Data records
»»

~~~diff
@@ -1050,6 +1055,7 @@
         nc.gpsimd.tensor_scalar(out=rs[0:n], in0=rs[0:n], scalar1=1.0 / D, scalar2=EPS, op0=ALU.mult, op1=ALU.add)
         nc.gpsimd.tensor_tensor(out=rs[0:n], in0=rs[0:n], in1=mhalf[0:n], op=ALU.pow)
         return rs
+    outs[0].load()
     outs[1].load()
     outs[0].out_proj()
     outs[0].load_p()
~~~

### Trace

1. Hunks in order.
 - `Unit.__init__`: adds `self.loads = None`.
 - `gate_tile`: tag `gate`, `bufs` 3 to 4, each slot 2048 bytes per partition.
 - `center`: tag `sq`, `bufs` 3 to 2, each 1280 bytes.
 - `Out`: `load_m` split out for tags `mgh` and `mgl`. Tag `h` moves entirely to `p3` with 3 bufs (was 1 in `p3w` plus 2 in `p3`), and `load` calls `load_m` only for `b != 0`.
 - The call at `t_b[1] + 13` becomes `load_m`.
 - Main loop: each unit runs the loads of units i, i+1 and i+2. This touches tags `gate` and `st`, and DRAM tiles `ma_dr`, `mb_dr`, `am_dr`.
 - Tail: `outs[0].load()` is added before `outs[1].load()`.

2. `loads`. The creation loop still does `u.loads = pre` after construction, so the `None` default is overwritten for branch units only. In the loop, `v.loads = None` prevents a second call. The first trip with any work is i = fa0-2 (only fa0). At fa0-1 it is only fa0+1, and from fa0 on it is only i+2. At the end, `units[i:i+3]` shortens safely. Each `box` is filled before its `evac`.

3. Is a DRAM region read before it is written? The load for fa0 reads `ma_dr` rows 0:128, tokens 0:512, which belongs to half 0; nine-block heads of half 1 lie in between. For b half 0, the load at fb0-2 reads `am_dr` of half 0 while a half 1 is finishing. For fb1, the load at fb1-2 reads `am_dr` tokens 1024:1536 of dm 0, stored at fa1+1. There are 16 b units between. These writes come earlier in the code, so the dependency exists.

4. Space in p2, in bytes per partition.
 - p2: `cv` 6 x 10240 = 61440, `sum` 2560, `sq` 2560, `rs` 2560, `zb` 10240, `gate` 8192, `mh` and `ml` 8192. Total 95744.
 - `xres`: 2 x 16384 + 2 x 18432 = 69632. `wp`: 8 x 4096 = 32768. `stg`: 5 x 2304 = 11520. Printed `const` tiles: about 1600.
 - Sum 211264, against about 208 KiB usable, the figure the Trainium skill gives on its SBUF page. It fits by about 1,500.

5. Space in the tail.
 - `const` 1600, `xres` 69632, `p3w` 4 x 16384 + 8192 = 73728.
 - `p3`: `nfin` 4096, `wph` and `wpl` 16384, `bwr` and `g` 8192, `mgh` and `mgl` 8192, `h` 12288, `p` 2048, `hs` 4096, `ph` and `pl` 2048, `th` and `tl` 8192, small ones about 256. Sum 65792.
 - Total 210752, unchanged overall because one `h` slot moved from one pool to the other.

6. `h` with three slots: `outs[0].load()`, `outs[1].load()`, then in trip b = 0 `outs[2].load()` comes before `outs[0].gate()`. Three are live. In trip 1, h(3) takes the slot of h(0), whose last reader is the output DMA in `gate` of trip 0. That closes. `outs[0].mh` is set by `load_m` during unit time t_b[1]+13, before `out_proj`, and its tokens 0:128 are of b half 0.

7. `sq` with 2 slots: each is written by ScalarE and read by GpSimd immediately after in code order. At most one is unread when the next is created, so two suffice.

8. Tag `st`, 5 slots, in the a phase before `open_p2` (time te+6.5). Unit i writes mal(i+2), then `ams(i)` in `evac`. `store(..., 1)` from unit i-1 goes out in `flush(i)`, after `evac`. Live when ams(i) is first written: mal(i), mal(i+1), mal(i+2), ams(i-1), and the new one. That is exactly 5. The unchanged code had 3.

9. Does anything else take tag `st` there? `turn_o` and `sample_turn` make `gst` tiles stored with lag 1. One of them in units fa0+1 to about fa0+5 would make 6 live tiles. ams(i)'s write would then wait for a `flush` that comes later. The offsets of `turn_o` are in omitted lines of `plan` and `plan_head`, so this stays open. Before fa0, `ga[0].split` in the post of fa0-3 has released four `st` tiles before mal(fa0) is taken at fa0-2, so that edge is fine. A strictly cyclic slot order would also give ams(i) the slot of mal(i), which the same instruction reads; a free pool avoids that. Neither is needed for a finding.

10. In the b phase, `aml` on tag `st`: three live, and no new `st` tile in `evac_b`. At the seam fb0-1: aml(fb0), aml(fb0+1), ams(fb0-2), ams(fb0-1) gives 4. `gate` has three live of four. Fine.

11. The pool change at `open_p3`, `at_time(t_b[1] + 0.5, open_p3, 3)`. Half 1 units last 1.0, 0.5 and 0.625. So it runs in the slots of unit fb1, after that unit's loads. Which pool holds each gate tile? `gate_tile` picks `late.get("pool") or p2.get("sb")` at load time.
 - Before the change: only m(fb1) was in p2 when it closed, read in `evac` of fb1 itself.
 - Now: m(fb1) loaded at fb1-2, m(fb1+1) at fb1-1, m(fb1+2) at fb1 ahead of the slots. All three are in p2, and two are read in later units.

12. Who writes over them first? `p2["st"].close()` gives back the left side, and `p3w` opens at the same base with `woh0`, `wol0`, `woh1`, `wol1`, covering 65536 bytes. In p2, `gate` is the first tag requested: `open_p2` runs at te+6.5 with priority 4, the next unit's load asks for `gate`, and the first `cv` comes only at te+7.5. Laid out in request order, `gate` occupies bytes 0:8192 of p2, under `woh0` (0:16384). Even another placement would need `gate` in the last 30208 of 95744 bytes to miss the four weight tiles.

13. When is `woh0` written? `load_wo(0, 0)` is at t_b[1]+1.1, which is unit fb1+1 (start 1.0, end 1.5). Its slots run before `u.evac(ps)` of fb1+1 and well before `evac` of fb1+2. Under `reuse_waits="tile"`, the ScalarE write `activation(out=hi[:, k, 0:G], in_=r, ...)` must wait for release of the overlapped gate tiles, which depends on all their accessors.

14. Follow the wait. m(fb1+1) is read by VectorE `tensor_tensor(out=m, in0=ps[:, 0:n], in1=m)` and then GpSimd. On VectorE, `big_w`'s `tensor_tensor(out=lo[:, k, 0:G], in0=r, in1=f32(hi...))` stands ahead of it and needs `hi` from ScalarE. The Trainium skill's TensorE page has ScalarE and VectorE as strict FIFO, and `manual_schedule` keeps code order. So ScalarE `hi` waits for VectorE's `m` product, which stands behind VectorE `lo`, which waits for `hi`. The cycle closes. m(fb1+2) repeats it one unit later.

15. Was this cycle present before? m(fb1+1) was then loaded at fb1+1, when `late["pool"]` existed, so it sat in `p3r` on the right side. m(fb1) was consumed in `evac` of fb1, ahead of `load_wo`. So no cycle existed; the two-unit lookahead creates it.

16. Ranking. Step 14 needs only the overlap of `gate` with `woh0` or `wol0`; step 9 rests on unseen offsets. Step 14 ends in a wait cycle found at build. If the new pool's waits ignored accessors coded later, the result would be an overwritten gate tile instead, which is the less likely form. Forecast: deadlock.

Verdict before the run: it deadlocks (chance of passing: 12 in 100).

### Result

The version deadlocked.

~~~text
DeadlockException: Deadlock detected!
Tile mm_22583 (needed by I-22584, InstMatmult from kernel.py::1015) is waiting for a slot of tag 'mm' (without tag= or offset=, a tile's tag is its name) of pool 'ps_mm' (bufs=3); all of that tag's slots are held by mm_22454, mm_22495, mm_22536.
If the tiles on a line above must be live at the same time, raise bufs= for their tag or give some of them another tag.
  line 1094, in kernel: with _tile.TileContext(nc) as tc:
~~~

««

__DIRECTIONS__: What is the number of lines in the entries that include the string "xres"? Reply with that number alone.

__RESULT__: 2